Stored items
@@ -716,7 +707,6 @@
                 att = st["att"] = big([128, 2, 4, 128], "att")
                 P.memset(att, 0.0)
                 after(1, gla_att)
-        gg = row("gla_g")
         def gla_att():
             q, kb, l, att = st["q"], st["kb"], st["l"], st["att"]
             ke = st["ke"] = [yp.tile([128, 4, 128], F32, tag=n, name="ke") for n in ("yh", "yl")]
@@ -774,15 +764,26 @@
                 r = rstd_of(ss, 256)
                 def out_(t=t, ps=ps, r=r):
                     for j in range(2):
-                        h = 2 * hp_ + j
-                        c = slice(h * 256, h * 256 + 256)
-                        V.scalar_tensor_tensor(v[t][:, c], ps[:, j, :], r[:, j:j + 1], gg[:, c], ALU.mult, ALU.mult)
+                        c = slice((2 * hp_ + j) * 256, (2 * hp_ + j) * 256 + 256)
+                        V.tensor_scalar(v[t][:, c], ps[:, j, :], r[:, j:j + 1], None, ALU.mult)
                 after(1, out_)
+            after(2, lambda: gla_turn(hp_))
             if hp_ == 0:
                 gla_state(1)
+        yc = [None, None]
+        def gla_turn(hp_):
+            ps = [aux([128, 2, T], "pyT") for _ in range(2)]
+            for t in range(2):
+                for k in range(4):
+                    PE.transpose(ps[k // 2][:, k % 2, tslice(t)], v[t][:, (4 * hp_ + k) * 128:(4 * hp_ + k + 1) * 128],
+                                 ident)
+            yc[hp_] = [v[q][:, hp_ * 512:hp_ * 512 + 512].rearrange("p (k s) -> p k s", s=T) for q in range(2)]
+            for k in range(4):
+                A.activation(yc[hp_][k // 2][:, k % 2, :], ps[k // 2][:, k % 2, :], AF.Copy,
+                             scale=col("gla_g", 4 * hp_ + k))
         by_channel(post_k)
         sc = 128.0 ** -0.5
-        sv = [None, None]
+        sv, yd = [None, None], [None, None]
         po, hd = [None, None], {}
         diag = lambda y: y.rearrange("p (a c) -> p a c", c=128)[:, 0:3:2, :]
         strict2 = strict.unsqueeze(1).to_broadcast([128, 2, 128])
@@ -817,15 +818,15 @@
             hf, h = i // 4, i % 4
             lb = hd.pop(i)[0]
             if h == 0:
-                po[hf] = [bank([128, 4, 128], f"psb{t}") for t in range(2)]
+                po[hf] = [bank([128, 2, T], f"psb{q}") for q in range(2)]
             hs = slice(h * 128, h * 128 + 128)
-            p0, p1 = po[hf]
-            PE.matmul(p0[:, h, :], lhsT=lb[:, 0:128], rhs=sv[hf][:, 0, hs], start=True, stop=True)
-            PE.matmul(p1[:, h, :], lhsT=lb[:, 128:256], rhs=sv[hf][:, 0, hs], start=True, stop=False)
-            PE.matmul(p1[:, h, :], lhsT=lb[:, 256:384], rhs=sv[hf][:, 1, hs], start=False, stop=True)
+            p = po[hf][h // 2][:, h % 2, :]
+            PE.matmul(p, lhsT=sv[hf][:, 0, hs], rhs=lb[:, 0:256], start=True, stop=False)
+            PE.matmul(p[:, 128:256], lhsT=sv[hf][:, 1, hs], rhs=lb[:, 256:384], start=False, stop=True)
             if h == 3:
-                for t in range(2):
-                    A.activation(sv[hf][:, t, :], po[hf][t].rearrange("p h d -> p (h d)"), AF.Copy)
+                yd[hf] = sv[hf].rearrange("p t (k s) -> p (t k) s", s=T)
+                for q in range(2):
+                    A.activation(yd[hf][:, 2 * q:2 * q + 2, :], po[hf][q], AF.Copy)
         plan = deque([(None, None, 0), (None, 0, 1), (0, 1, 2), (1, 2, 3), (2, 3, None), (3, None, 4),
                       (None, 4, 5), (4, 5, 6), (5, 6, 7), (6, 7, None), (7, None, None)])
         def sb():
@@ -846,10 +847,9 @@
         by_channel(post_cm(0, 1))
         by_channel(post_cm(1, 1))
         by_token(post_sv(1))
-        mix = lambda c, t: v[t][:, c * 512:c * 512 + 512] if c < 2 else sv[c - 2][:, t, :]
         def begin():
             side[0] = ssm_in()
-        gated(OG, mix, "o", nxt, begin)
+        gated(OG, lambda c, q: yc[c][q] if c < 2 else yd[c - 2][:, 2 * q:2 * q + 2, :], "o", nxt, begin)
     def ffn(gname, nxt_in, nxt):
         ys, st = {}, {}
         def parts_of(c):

=== What this task involves ===
Print exactly the lines above, between the one holding "hs], start=True, stop=False)" and the one holding "2, :], po[hf][q], AF.Copy)", inclusive, and nothing besides.

=== Answer to the exercise ===
-            PE.matmul(p1[:, h, :], lhsT=lb[:, 128:256], rhs=sv[hf][:, 0, hs], start=True, stop=False)
-            PE.matmul(p1[:, h, :], lhsT=lb[:, 256:384], rhs=sv[hf][:, 1, hs], start=False, stop=True)
+            p = po[hf][h // 2][:, h % 2, :]
+            PE.matmul(p, lhsT=sv[hf][:, 0, hs], rhs=lb[:, 0:256], start=True, stop=False)
+            PE.matmul(p[:, 128:256], lhsT=sv[hf][:, 1, hs], rhs=lb[:, 256:384], start=False, stop=True)
             if h == 3:
-                for t in range(2):
-                    A.activation(sv[hf][:, t, :], po[hf][t].rearrange("p h d -> p (h d)"), AF.Copy)
+                yd[hf] = sv[hf].rearrange("p t (k s) -> p (t k) s", s=T)
+                for q in range(2):
+                    A.activation(yd[hf][:, 2 * q:2 * q + 2, :], po[hf][q], AF.Copy)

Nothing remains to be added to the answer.